> Problem to solve
Go through the material and copy every line in which "flips" appears.

> Records for the task
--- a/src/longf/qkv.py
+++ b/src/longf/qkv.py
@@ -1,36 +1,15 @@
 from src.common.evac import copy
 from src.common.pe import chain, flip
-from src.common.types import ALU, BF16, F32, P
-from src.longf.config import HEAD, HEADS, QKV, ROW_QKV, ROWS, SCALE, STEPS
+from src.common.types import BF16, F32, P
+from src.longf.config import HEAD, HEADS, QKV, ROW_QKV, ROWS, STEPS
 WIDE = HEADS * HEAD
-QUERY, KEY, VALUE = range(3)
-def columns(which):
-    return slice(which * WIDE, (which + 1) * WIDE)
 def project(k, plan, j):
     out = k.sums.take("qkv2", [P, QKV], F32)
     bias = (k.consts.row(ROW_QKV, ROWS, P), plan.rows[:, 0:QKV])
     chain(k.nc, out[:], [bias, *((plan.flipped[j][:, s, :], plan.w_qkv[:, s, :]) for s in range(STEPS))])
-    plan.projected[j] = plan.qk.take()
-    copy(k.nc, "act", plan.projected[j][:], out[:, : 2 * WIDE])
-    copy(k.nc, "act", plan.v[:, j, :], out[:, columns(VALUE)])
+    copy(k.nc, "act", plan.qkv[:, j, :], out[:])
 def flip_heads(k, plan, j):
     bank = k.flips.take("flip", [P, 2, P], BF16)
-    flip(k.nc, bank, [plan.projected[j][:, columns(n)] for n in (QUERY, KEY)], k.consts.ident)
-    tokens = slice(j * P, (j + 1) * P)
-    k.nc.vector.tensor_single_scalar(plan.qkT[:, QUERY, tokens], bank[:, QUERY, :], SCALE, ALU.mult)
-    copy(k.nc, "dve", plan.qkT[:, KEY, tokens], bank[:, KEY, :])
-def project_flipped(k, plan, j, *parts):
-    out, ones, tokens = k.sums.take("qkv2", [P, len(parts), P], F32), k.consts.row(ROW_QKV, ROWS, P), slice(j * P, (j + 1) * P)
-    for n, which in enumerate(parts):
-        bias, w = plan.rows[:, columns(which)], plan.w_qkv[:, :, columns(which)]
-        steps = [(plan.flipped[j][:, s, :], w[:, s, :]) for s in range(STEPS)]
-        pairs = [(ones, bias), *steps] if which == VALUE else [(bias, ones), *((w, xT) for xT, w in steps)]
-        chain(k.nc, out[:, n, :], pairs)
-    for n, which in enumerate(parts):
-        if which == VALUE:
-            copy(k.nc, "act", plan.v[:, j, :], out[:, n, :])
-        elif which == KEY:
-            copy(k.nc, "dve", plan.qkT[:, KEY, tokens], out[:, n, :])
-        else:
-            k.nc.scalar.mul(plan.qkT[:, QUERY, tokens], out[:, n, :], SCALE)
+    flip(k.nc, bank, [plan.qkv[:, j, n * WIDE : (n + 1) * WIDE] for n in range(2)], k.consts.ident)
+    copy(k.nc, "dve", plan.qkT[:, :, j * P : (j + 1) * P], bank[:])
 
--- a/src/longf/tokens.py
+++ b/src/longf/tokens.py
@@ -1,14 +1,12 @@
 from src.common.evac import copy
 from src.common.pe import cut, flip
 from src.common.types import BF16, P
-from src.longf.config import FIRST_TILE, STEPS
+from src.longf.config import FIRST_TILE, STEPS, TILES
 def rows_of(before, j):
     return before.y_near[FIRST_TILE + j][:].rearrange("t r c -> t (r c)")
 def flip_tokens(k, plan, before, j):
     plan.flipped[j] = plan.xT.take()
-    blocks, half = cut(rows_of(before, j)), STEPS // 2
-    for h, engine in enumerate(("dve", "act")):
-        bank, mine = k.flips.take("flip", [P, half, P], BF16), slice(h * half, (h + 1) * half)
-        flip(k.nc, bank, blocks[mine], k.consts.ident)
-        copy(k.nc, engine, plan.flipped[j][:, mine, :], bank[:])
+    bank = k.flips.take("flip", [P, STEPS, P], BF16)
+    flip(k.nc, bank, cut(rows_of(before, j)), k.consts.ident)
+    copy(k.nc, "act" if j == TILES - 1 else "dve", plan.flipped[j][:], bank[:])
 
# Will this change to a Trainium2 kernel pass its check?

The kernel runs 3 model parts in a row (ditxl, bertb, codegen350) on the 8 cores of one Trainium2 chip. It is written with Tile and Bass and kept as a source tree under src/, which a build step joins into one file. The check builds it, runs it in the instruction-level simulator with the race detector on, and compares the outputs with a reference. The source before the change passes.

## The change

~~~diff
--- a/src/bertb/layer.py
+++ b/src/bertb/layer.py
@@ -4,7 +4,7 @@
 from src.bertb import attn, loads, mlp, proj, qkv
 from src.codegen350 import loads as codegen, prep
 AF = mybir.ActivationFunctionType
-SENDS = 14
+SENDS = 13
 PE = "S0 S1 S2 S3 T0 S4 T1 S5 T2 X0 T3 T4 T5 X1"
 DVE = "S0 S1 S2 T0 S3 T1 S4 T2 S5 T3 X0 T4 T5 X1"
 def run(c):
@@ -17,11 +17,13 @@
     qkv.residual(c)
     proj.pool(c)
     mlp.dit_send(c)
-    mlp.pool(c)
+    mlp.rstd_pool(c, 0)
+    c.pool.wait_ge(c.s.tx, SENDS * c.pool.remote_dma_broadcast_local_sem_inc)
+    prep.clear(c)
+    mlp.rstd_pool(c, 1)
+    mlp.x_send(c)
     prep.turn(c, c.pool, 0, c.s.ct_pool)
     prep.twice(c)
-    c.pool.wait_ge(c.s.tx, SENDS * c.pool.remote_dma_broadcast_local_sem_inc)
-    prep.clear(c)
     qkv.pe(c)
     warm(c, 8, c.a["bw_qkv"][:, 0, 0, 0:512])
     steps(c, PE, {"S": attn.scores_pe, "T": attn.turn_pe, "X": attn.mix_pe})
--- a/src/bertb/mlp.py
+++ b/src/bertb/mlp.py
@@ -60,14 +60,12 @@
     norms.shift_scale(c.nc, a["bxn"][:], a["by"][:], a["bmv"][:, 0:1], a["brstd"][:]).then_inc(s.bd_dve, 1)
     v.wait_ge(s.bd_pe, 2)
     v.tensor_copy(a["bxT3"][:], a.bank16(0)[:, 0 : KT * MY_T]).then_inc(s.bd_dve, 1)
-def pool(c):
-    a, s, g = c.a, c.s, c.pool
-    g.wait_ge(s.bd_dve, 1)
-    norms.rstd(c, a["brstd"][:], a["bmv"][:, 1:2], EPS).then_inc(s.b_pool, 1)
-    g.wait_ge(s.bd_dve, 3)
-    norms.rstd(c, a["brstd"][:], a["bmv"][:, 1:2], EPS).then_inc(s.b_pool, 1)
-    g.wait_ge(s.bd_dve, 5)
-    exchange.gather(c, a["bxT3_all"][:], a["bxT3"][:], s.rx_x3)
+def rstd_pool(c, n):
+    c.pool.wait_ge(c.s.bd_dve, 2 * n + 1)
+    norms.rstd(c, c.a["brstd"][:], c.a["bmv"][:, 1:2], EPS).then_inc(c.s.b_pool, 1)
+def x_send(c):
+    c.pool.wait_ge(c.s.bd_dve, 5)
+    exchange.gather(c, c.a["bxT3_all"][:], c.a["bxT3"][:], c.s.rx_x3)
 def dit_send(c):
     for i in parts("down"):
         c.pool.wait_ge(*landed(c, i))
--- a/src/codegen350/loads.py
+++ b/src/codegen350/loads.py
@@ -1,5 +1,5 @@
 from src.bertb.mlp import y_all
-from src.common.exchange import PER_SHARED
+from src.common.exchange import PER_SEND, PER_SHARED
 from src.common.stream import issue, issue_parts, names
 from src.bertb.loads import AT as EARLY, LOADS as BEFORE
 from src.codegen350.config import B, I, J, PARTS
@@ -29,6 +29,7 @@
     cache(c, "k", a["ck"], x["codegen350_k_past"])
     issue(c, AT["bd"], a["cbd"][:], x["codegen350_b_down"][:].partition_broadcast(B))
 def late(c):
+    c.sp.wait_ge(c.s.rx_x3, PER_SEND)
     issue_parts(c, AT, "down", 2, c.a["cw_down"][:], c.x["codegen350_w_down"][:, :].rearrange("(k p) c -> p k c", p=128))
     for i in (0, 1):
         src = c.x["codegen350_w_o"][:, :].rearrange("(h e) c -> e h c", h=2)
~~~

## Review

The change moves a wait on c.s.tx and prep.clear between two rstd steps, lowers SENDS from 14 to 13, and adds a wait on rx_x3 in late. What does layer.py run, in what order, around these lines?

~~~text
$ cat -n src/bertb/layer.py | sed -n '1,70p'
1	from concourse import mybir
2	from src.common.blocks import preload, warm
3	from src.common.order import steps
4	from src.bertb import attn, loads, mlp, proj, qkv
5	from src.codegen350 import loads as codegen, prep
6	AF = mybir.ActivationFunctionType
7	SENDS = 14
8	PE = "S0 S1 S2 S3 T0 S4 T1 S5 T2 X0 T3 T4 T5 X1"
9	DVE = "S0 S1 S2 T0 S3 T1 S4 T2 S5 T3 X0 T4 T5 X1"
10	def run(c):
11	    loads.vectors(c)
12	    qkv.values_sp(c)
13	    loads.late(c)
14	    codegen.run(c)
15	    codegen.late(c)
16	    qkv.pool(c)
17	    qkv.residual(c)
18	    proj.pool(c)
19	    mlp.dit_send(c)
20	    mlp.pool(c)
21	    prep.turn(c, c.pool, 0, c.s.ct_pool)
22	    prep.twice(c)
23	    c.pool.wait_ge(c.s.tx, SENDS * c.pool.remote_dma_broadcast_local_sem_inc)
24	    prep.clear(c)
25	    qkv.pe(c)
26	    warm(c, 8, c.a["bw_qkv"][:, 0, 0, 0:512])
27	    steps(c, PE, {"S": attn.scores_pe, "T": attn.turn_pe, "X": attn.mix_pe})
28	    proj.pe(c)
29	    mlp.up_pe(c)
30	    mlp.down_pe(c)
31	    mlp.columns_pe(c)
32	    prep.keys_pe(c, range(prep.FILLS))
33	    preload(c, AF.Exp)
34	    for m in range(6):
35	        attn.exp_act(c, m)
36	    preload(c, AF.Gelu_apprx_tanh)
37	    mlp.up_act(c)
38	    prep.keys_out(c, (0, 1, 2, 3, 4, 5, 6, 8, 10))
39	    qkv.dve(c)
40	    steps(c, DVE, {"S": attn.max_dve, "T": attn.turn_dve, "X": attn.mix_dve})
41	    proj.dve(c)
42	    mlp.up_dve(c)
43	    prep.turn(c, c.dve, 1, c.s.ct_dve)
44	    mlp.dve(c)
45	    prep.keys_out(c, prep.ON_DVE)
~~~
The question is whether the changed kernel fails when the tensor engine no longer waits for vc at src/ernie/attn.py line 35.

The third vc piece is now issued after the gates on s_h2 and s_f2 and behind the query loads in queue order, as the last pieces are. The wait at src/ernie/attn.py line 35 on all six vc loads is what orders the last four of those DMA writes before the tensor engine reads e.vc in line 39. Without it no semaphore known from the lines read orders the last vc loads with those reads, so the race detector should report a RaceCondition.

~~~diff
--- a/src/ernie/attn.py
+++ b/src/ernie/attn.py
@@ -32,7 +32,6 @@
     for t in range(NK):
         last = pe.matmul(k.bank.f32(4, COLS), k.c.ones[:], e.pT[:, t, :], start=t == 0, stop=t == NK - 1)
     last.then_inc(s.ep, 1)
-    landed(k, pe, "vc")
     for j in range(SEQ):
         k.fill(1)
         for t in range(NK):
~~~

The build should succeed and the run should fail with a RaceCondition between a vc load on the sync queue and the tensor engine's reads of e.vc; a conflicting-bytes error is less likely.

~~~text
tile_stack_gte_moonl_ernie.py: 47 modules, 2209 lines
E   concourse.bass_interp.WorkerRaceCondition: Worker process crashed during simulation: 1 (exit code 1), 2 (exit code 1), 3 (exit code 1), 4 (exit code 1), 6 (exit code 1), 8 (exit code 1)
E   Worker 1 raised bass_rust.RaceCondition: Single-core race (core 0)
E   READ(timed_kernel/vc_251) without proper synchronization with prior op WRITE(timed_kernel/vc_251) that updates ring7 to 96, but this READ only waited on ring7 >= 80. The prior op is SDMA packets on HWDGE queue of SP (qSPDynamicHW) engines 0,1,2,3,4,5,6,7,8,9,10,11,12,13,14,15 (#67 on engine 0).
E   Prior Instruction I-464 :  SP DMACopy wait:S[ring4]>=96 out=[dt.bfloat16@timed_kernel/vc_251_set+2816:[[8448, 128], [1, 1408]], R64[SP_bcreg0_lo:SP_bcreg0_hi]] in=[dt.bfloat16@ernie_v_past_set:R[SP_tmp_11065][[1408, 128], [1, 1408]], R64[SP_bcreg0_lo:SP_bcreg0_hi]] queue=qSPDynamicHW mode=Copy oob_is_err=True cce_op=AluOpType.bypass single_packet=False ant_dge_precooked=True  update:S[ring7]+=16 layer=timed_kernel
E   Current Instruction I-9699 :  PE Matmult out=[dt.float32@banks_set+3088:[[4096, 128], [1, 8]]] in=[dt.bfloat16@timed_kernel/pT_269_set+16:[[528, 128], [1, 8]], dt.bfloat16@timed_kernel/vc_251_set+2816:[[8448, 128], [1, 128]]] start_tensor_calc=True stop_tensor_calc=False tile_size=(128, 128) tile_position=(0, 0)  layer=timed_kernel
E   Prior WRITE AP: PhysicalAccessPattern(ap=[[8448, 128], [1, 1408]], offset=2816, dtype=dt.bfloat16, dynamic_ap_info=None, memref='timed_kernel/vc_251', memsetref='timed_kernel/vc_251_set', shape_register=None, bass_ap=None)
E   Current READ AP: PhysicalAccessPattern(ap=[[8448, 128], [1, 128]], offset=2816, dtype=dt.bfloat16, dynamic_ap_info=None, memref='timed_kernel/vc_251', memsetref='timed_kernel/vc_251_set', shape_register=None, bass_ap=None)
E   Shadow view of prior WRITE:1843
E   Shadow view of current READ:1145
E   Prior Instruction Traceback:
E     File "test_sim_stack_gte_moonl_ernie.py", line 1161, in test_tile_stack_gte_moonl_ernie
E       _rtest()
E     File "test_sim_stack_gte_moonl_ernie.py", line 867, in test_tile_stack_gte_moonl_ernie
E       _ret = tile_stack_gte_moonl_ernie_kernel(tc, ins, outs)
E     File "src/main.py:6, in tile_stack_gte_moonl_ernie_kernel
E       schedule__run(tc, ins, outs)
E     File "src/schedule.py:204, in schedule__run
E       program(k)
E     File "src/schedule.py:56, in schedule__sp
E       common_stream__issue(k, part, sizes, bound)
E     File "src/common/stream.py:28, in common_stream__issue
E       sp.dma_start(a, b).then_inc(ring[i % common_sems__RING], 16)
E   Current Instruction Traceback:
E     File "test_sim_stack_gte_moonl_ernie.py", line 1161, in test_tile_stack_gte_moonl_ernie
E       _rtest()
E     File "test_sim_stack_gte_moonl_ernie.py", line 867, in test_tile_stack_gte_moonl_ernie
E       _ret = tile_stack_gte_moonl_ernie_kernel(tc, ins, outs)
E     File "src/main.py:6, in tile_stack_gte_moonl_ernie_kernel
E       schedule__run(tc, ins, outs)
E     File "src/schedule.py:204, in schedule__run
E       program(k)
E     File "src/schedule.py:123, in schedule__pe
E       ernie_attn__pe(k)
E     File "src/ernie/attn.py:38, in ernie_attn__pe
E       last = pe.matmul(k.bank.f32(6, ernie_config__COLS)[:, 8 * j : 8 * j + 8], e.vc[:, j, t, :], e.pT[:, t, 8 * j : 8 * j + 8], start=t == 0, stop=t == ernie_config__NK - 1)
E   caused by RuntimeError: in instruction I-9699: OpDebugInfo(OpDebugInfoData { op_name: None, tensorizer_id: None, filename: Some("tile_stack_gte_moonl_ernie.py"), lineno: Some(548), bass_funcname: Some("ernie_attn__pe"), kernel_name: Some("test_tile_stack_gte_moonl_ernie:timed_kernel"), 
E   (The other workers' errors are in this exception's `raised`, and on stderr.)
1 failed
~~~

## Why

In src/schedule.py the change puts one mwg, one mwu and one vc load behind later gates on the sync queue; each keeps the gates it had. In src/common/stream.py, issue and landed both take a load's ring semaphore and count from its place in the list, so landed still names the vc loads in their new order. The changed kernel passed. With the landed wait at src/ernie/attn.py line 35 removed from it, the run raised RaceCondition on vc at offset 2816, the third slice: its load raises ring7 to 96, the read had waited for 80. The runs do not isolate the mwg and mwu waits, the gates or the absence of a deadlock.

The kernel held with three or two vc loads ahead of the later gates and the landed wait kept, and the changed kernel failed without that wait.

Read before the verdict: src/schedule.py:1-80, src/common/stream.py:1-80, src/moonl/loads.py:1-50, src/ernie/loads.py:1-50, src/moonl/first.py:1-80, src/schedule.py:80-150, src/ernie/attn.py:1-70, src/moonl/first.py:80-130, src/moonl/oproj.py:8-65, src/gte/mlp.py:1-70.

> Finished exercise
     bank = k.flips.take("flip", [P, 2, P], BF16)
-        bank, mine = k.flips.take("flip", [P, half, P], BF16), slice(h * half, (h + 1) * half)
+    bank = k.flips.take("flip", [P, STEPS, P], BF16)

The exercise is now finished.